» **TASK ITEM**: Count how many lines in the following data hold the word "also". Your answer is the number and nothing else.

[Data records]
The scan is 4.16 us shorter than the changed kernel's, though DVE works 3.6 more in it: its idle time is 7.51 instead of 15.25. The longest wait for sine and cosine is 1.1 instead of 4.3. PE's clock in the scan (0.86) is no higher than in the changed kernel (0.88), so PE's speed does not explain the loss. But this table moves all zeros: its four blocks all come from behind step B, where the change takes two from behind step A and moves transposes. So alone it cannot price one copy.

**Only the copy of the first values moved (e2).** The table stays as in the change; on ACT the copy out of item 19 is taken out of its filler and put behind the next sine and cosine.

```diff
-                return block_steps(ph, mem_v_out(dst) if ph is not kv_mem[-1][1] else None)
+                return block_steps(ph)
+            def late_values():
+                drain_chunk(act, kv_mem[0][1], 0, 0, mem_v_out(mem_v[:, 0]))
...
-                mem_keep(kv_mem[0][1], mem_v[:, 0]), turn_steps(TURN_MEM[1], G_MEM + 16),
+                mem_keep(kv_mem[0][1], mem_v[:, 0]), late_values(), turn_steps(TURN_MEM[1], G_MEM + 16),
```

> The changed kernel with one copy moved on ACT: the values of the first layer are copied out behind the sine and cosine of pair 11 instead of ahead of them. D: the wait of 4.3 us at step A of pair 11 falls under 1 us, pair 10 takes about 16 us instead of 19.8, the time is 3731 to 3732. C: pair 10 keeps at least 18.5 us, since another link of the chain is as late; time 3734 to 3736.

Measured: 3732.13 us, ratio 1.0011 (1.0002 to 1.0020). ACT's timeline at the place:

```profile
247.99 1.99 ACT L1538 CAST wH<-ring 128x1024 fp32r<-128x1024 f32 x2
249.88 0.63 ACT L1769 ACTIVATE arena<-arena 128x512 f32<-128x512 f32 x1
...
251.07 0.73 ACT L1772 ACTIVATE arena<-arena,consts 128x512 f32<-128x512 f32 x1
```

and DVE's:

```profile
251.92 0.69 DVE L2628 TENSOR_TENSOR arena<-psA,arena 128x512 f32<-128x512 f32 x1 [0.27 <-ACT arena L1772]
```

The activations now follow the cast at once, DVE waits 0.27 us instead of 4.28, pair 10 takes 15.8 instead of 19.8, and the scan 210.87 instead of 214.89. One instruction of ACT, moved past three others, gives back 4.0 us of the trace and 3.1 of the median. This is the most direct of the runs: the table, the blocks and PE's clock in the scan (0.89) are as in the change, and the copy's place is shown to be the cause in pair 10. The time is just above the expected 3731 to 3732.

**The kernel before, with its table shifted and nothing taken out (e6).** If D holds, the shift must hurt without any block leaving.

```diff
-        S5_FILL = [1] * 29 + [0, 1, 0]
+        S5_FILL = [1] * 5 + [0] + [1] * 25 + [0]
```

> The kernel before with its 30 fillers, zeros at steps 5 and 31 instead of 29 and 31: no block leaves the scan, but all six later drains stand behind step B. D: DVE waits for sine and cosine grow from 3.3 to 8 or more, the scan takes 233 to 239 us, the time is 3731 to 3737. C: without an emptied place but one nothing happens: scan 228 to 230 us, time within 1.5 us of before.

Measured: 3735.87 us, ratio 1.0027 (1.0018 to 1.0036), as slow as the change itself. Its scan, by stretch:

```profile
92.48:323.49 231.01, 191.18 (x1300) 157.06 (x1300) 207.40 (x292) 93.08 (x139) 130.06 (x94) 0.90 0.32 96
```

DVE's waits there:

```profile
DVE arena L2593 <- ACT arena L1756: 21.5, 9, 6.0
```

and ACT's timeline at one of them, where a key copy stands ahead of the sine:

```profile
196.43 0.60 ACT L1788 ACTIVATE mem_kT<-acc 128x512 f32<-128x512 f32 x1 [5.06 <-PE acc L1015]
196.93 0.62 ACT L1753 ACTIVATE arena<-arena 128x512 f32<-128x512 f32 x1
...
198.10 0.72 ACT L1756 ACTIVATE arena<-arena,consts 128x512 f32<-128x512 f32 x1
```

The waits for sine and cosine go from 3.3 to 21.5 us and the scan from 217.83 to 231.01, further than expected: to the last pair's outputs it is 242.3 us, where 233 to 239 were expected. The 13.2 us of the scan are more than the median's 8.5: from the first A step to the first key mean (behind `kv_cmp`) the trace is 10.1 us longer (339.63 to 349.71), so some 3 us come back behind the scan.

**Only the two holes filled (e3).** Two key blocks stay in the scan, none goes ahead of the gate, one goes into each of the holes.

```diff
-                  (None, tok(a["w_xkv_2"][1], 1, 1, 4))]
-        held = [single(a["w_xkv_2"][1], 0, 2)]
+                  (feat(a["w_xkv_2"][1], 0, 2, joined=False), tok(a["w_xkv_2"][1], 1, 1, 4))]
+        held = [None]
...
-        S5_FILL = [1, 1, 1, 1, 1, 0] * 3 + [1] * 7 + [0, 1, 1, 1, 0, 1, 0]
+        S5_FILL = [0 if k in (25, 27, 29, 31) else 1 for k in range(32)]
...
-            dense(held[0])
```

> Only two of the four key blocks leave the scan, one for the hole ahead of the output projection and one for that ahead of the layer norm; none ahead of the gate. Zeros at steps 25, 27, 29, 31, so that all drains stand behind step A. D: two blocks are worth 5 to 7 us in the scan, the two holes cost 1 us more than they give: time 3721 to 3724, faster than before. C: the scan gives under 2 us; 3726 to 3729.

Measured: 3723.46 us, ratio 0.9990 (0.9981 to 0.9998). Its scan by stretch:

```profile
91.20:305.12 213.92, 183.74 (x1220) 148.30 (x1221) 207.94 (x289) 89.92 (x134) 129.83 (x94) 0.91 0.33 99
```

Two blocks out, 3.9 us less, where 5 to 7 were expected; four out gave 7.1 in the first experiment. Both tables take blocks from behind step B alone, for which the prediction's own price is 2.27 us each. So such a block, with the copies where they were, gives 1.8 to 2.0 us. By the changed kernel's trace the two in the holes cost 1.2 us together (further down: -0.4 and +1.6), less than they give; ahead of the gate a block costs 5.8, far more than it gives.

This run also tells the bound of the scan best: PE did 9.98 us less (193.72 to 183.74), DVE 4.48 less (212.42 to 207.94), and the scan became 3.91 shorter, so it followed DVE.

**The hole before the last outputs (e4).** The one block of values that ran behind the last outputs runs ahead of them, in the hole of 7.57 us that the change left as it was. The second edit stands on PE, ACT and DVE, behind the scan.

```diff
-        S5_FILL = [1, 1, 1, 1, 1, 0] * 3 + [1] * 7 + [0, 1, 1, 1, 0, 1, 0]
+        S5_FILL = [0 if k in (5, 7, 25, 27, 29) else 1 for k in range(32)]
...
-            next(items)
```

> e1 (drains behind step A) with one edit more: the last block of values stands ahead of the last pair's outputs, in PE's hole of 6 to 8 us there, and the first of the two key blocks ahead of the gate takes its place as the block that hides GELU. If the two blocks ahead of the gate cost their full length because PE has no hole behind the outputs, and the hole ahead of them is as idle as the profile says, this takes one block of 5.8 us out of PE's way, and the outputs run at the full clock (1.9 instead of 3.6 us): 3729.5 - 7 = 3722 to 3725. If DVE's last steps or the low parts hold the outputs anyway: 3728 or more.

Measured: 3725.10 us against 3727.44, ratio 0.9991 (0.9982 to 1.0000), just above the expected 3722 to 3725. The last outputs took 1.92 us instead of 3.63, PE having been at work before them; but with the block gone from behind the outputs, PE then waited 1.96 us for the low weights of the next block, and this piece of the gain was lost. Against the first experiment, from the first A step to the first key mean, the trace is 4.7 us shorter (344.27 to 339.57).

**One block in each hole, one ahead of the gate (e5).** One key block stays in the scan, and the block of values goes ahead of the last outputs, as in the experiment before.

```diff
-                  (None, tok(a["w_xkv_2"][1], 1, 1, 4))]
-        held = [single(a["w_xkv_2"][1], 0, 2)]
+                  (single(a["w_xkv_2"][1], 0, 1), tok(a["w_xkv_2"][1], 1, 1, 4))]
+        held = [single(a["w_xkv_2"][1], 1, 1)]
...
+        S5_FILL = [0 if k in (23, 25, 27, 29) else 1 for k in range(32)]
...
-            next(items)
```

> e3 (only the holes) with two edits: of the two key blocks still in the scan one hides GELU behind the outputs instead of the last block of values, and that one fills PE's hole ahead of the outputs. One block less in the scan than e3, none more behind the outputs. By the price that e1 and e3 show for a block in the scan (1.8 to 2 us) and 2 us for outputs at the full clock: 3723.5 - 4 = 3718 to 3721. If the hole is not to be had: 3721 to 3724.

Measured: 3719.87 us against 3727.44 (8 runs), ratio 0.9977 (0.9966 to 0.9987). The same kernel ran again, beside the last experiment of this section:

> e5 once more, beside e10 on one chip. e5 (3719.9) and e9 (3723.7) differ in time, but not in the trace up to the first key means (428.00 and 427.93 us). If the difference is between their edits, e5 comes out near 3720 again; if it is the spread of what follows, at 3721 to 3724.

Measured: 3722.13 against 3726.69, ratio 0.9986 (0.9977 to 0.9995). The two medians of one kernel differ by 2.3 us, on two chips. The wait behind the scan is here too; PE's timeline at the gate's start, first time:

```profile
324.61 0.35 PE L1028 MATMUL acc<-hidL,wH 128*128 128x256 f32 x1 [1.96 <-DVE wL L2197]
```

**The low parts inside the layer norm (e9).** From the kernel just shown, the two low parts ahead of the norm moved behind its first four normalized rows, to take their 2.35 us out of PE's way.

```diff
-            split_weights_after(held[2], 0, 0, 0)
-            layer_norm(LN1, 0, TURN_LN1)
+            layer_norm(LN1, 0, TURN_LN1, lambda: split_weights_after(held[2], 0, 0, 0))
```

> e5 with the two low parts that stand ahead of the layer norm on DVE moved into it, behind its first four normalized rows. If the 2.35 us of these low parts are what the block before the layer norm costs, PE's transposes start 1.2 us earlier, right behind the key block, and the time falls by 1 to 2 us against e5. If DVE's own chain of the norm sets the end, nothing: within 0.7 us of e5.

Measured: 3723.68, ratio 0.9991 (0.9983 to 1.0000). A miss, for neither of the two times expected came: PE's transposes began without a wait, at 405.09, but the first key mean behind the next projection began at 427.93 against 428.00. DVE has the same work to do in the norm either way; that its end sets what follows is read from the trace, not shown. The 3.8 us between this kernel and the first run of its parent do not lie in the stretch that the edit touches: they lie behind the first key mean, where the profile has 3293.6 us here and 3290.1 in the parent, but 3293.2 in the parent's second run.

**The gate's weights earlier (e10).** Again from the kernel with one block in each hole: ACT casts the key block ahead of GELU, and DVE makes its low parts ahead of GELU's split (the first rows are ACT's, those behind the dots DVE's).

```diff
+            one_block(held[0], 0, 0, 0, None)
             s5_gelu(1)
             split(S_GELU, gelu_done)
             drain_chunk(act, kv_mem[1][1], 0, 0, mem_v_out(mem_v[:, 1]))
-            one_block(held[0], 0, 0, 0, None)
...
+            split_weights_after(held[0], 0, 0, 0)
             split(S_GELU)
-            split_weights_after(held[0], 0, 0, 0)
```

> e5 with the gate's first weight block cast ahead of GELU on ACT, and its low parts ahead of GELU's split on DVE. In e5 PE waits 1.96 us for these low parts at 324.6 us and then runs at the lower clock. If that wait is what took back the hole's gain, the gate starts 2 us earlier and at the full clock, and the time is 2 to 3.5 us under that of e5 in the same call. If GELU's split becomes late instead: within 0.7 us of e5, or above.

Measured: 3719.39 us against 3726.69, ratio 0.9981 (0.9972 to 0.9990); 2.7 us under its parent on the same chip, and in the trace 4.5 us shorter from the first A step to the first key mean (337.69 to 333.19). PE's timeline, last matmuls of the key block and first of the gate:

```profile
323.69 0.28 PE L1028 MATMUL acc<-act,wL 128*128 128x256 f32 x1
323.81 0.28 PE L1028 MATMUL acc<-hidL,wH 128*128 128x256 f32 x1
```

...

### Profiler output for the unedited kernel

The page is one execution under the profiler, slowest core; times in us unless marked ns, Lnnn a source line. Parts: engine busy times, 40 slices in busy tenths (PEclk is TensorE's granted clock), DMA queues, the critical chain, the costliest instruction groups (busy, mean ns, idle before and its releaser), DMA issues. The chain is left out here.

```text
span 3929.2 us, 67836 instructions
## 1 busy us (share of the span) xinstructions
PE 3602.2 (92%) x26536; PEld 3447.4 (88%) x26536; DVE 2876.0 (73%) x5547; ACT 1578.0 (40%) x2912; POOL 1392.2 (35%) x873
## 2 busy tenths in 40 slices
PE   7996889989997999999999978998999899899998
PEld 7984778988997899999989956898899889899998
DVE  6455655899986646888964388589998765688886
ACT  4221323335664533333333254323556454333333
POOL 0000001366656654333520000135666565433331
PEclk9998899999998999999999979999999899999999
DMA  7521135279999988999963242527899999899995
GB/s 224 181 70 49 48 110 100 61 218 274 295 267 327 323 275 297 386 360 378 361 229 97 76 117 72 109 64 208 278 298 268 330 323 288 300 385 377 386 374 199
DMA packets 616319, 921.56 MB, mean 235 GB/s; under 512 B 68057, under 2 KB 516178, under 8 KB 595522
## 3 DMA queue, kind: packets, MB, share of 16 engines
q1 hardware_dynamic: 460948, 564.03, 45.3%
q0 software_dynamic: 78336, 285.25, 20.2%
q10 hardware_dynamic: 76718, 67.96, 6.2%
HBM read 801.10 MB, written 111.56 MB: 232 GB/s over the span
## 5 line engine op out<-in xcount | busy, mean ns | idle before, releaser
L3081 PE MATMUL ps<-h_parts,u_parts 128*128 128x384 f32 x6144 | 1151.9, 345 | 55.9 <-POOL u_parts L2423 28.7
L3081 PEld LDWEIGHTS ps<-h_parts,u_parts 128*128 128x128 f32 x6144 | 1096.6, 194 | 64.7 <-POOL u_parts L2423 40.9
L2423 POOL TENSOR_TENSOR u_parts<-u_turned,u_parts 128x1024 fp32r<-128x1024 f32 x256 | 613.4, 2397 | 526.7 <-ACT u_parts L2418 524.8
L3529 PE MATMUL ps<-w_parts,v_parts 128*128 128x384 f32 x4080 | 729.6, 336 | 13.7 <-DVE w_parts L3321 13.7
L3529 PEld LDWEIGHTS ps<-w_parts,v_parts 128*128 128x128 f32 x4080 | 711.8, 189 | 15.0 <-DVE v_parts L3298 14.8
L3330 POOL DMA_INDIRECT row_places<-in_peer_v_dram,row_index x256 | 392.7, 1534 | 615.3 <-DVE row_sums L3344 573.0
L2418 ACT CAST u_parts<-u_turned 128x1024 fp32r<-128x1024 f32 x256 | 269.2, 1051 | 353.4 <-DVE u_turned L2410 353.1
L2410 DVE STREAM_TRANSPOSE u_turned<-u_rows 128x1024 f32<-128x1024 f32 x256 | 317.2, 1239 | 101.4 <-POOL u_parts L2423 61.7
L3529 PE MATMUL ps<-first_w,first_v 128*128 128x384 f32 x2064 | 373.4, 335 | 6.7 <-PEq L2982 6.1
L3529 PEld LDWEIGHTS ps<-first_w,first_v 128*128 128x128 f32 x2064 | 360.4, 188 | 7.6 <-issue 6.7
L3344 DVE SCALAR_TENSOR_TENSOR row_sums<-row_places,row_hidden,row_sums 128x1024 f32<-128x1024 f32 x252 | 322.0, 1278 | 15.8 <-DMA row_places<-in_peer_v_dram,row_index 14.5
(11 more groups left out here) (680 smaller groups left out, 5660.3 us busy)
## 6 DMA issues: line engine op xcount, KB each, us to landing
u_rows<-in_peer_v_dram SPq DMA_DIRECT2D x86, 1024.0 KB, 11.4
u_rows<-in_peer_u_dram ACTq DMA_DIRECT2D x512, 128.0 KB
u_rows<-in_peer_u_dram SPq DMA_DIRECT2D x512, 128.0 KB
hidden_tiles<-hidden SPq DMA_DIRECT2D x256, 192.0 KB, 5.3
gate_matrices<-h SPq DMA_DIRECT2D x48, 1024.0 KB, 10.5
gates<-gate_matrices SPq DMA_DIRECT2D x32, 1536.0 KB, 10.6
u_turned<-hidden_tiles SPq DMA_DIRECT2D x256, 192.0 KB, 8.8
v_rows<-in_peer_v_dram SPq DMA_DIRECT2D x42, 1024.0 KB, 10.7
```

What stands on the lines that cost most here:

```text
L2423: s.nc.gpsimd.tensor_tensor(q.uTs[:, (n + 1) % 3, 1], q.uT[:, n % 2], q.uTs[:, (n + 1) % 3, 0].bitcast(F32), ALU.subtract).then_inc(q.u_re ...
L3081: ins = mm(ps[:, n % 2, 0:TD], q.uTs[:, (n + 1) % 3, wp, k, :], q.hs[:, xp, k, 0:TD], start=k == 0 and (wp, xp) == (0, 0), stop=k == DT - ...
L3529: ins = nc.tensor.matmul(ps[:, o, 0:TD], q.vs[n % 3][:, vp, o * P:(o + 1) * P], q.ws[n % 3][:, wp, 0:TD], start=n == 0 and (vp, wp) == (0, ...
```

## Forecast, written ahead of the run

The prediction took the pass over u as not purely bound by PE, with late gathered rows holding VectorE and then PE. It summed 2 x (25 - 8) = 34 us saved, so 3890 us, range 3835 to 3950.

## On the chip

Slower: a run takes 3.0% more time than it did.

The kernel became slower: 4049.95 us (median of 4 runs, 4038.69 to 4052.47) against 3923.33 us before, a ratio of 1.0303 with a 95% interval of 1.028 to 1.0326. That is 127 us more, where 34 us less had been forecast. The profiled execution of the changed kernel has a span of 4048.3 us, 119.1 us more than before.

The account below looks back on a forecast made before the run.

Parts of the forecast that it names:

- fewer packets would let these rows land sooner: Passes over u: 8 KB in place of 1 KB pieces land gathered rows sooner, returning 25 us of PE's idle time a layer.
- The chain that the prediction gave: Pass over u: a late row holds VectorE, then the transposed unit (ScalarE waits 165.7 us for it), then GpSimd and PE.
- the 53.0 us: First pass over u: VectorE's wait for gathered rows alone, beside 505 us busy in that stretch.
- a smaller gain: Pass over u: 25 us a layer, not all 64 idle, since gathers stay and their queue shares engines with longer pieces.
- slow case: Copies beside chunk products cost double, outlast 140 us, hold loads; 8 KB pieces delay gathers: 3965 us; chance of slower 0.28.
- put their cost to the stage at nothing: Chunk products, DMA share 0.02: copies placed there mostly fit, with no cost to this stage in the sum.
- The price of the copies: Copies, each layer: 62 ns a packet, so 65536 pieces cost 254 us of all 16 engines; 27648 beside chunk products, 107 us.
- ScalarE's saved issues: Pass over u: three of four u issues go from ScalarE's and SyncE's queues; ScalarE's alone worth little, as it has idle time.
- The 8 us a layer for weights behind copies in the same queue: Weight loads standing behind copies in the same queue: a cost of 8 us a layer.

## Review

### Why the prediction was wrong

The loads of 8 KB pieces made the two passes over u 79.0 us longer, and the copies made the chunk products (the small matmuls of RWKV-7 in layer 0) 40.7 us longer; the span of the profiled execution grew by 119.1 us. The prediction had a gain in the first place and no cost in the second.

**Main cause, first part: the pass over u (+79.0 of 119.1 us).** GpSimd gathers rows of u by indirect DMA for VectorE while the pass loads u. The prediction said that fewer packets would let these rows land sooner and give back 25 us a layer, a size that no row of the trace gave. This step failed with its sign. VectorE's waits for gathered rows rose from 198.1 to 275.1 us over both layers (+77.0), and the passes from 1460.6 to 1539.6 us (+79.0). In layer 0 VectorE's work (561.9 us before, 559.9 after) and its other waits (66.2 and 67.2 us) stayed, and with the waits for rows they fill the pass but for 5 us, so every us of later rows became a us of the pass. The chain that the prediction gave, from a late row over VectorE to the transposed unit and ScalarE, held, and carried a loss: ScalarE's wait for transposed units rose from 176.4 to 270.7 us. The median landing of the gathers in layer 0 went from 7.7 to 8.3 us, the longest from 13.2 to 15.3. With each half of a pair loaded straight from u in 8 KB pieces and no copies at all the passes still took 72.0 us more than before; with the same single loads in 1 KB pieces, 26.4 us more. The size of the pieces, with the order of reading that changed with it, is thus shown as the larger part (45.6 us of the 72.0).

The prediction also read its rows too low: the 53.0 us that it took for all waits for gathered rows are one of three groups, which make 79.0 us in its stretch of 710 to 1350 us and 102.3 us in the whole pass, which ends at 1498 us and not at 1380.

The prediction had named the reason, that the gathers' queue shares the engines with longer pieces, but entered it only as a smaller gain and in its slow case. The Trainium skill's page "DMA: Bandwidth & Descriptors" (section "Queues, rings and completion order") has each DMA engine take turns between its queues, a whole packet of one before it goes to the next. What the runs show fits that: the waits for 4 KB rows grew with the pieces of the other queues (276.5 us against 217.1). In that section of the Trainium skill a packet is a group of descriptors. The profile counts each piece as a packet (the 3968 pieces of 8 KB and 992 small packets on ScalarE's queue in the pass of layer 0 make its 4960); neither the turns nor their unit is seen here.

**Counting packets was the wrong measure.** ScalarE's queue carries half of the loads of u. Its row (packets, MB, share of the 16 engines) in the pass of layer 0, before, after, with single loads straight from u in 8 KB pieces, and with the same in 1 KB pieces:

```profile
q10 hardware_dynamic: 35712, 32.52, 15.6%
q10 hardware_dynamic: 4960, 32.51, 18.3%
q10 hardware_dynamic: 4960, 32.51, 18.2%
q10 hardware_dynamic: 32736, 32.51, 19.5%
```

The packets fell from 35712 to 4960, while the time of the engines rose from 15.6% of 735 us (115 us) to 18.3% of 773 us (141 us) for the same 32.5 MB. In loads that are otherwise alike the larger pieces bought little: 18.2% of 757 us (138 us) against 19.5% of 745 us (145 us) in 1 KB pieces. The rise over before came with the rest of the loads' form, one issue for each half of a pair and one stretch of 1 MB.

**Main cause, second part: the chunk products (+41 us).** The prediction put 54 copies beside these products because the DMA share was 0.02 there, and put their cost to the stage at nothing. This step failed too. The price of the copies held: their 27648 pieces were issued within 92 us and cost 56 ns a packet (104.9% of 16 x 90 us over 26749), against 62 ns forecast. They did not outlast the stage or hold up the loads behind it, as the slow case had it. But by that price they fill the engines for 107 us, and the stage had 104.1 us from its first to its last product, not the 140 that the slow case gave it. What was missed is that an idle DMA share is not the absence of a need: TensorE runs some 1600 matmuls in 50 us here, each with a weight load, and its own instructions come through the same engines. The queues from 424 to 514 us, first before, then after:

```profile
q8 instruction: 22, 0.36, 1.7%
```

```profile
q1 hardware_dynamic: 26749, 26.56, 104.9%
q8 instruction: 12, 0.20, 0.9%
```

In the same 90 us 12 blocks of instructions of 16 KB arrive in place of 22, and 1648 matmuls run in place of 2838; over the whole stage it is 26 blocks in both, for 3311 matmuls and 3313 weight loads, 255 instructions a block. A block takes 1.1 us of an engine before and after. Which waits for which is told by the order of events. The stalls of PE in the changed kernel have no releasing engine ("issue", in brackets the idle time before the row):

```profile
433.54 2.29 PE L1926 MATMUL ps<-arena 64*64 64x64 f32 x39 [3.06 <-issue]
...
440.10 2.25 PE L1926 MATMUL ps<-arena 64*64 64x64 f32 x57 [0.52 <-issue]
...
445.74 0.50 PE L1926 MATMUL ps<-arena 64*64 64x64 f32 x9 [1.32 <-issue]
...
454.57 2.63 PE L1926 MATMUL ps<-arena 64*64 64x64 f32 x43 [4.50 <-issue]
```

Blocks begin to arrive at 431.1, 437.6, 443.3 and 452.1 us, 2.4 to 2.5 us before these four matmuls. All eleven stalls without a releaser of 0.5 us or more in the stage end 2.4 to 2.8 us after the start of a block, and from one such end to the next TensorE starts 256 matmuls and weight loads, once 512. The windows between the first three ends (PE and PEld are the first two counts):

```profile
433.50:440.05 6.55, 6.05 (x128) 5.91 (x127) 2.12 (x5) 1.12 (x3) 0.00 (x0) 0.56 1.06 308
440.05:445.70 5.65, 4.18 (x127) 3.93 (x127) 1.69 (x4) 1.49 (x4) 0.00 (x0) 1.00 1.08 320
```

» **EXERCISE OUTPUT**: 2